The records:

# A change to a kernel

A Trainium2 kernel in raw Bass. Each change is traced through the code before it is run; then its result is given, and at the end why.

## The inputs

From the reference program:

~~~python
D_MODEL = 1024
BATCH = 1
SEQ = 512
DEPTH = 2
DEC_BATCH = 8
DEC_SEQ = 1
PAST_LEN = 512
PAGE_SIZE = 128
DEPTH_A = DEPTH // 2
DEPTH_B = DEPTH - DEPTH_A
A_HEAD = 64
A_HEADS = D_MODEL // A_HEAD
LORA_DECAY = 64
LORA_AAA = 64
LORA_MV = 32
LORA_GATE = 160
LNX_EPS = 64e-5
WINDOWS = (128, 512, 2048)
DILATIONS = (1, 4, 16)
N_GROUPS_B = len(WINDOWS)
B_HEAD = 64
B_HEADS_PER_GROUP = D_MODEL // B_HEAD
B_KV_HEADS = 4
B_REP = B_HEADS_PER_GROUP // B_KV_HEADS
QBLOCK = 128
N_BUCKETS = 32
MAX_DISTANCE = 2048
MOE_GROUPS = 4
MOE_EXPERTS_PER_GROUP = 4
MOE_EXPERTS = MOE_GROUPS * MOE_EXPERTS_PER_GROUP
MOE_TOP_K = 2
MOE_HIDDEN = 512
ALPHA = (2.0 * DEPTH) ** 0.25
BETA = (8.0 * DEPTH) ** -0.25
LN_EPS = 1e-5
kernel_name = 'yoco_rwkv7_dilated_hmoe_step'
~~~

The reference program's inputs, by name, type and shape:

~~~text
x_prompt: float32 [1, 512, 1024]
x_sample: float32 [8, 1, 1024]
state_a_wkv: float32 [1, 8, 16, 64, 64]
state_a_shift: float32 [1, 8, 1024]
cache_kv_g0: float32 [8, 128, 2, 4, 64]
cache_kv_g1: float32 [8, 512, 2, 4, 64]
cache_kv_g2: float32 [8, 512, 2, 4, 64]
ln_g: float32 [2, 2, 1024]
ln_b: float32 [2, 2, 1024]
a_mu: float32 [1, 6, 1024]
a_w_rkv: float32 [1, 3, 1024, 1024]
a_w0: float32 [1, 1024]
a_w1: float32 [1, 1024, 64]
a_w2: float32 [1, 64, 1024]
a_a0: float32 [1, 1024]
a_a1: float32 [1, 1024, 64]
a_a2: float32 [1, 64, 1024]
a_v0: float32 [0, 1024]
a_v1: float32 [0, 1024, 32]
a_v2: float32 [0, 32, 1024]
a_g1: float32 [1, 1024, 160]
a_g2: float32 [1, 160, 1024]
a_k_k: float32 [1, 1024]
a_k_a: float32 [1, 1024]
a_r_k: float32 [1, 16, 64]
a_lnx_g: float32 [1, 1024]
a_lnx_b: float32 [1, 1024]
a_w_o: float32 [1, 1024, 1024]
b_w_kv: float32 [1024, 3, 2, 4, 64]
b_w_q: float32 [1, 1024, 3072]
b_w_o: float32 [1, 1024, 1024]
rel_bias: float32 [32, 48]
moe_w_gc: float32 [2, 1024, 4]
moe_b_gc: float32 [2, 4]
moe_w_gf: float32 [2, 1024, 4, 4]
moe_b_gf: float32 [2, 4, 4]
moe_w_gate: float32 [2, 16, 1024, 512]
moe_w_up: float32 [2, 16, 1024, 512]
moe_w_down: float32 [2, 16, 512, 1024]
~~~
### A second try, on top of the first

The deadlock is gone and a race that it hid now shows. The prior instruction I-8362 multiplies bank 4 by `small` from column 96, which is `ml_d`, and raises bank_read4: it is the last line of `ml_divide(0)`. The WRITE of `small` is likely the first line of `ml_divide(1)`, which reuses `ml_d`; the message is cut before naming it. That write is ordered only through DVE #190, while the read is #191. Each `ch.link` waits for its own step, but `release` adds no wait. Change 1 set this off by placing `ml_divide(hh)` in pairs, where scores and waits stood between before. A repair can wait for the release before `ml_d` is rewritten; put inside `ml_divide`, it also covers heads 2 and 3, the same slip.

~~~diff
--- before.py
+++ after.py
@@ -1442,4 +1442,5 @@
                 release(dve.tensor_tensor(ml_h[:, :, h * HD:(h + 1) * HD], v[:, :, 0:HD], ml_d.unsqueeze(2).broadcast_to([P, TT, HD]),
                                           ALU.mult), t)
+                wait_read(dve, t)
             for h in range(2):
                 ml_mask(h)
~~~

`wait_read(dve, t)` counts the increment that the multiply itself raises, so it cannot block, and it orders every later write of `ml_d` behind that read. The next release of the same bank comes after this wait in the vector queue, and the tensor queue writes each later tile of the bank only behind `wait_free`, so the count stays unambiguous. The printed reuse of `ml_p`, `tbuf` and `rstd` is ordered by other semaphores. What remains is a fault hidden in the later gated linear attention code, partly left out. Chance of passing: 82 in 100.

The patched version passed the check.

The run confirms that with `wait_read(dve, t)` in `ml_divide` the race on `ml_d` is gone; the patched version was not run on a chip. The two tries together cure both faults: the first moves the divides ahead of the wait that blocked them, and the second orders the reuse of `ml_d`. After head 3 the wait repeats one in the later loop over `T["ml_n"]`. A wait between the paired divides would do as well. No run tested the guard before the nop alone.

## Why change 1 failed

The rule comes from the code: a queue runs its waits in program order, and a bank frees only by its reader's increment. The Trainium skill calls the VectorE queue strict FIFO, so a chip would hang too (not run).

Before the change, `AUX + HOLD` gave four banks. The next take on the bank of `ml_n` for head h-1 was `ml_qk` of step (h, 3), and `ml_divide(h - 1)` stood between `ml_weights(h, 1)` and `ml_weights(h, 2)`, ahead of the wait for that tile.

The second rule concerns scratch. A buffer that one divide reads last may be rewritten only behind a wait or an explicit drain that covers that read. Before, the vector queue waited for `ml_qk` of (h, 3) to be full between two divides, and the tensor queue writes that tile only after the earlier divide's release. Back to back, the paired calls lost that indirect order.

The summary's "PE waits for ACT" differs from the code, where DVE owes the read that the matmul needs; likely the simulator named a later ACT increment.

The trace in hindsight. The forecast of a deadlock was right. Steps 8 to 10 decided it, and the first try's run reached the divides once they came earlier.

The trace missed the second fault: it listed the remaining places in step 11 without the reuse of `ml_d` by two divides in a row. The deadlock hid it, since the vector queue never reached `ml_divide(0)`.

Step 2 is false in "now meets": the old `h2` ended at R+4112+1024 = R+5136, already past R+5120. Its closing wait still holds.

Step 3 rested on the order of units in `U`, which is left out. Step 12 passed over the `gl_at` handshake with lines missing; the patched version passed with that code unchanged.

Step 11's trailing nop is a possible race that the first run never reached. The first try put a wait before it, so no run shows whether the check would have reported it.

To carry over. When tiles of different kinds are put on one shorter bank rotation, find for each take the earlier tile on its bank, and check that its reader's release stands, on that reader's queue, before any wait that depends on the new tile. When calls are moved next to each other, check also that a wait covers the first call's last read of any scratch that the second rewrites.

Your task:
After locating the line with "ALPHA = (2.0 * DEPTH) ** 0.25" in the material above, return it and each line after it exactly, ending at the line with "state_a_shift: float32 [1, 8, 1024]".

Response below:
ALPHA = (2.0 * DEPTH) ** 0.25
BETA = (8.0 * DEPTH) ** -0.25
LN_EPS = 1e-5
kernel_name = 'yoco_rwkv7_dilated_hmoe_step'
~~~

The reference program's inputs, by name, type and shape:

~~~text
x_prompt: float32 [1, 512, 1024]
x_sample: float32 [8, 1, 1024]
state_a_wkv: float32 [1, 8, 16, 64, 64]
state_a_shift: float32 [1, 8, 1024]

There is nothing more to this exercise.